# Work request
Find every line in the records below that holds the word "goes" and copy it.

━━━━━ Extracted records ━━━━━

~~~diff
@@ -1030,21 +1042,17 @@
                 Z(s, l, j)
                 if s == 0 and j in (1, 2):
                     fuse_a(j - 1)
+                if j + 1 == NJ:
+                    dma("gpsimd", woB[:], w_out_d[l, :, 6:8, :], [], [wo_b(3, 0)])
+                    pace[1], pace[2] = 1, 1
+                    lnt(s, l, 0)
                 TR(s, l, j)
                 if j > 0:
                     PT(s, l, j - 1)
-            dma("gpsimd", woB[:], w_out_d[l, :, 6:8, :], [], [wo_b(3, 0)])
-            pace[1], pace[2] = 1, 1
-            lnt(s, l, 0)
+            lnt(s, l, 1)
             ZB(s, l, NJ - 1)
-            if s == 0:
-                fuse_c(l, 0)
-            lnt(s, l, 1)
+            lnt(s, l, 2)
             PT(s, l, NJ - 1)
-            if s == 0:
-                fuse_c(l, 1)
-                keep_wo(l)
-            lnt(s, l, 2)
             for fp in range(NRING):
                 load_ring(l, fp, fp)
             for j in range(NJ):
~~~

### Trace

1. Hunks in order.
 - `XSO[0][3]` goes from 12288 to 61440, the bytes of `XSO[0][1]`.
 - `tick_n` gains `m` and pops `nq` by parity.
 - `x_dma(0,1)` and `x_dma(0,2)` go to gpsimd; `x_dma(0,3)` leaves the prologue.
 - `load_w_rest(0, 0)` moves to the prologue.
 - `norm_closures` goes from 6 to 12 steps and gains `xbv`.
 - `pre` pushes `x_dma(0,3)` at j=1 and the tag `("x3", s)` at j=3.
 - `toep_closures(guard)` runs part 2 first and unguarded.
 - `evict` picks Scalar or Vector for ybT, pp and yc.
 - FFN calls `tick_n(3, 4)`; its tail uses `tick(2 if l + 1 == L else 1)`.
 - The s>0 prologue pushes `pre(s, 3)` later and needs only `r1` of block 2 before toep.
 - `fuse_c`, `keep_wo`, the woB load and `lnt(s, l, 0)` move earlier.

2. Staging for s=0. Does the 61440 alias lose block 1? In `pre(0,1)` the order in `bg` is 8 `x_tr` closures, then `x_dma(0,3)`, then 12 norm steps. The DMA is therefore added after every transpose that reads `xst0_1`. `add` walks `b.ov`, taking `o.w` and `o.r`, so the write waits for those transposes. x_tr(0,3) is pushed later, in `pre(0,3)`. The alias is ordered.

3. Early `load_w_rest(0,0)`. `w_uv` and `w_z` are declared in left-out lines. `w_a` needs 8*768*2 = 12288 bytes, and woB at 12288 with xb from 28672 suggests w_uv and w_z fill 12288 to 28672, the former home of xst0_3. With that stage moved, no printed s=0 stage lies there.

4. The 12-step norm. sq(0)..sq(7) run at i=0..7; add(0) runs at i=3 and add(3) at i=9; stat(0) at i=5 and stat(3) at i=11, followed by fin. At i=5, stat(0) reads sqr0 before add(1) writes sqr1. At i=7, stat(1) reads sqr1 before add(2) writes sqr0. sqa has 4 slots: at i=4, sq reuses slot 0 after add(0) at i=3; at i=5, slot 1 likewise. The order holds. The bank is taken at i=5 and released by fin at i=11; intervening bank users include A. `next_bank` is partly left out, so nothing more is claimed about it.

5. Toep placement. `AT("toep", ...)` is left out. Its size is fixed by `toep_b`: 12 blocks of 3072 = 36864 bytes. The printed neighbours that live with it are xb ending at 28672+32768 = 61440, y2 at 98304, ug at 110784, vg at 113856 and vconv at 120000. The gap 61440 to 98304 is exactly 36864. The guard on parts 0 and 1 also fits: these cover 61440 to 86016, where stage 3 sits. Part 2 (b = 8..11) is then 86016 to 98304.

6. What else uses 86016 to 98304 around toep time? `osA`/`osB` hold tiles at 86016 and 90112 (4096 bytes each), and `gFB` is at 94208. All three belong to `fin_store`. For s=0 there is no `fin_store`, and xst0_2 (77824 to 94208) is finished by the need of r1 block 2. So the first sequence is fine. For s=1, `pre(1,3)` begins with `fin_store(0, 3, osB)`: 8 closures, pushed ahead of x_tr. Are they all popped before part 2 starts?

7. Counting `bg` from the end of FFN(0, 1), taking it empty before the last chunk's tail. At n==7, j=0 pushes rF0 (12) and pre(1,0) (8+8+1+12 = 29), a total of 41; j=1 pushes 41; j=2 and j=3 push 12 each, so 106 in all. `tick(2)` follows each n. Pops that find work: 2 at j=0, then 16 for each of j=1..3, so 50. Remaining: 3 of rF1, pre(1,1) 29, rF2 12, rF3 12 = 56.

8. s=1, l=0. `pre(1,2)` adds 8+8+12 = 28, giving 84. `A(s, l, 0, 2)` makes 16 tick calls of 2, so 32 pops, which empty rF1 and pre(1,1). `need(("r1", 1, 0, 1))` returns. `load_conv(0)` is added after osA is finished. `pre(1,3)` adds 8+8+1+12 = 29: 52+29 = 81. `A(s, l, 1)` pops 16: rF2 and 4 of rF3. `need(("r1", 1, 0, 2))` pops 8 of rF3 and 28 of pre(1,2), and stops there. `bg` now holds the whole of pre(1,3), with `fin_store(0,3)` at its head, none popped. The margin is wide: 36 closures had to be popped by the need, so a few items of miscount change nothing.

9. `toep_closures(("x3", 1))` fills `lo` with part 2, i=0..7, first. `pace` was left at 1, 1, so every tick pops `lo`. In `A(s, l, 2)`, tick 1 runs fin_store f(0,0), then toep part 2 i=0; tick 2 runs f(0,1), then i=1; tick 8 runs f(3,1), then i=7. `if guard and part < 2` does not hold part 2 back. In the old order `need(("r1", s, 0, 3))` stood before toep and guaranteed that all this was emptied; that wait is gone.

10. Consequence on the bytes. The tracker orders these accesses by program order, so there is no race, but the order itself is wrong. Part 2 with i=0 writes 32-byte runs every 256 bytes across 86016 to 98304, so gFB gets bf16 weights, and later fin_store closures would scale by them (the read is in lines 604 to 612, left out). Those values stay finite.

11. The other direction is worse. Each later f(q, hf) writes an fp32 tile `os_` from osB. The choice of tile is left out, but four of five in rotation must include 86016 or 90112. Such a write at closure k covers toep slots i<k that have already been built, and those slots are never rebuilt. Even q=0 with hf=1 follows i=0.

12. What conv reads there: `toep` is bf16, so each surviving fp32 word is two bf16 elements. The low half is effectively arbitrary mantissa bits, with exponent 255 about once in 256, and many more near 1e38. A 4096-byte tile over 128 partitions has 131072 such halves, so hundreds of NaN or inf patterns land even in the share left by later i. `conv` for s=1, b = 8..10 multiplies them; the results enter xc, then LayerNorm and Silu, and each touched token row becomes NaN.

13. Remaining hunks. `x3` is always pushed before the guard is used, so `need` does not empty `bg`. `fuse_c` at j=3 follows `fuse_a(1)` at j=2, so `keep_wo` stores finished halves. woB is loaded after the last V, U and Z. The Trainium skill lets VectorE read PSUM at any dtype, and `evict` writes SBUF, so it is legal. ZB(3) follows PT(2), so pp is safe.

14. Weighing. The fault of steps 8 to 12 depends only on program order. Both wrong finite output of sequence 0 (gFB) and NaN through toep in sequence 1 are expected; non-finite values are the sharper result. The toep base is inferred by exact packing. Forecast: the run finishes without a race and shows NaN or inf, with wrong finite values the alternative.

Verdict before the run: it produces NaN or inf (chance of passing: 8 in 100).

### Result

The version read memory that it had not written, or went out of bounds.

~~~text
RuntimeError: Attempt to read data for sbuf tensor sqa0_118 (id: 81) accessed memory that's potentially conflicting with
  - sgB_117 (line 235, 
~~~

━━━━━

# Answer area
 - `XSO[0][3]` goes from 12288 to 61440, the bytes of `XSO[0][1]`.
 - `norm_closures` goes from 6 to 12 steps and gains `xbv`.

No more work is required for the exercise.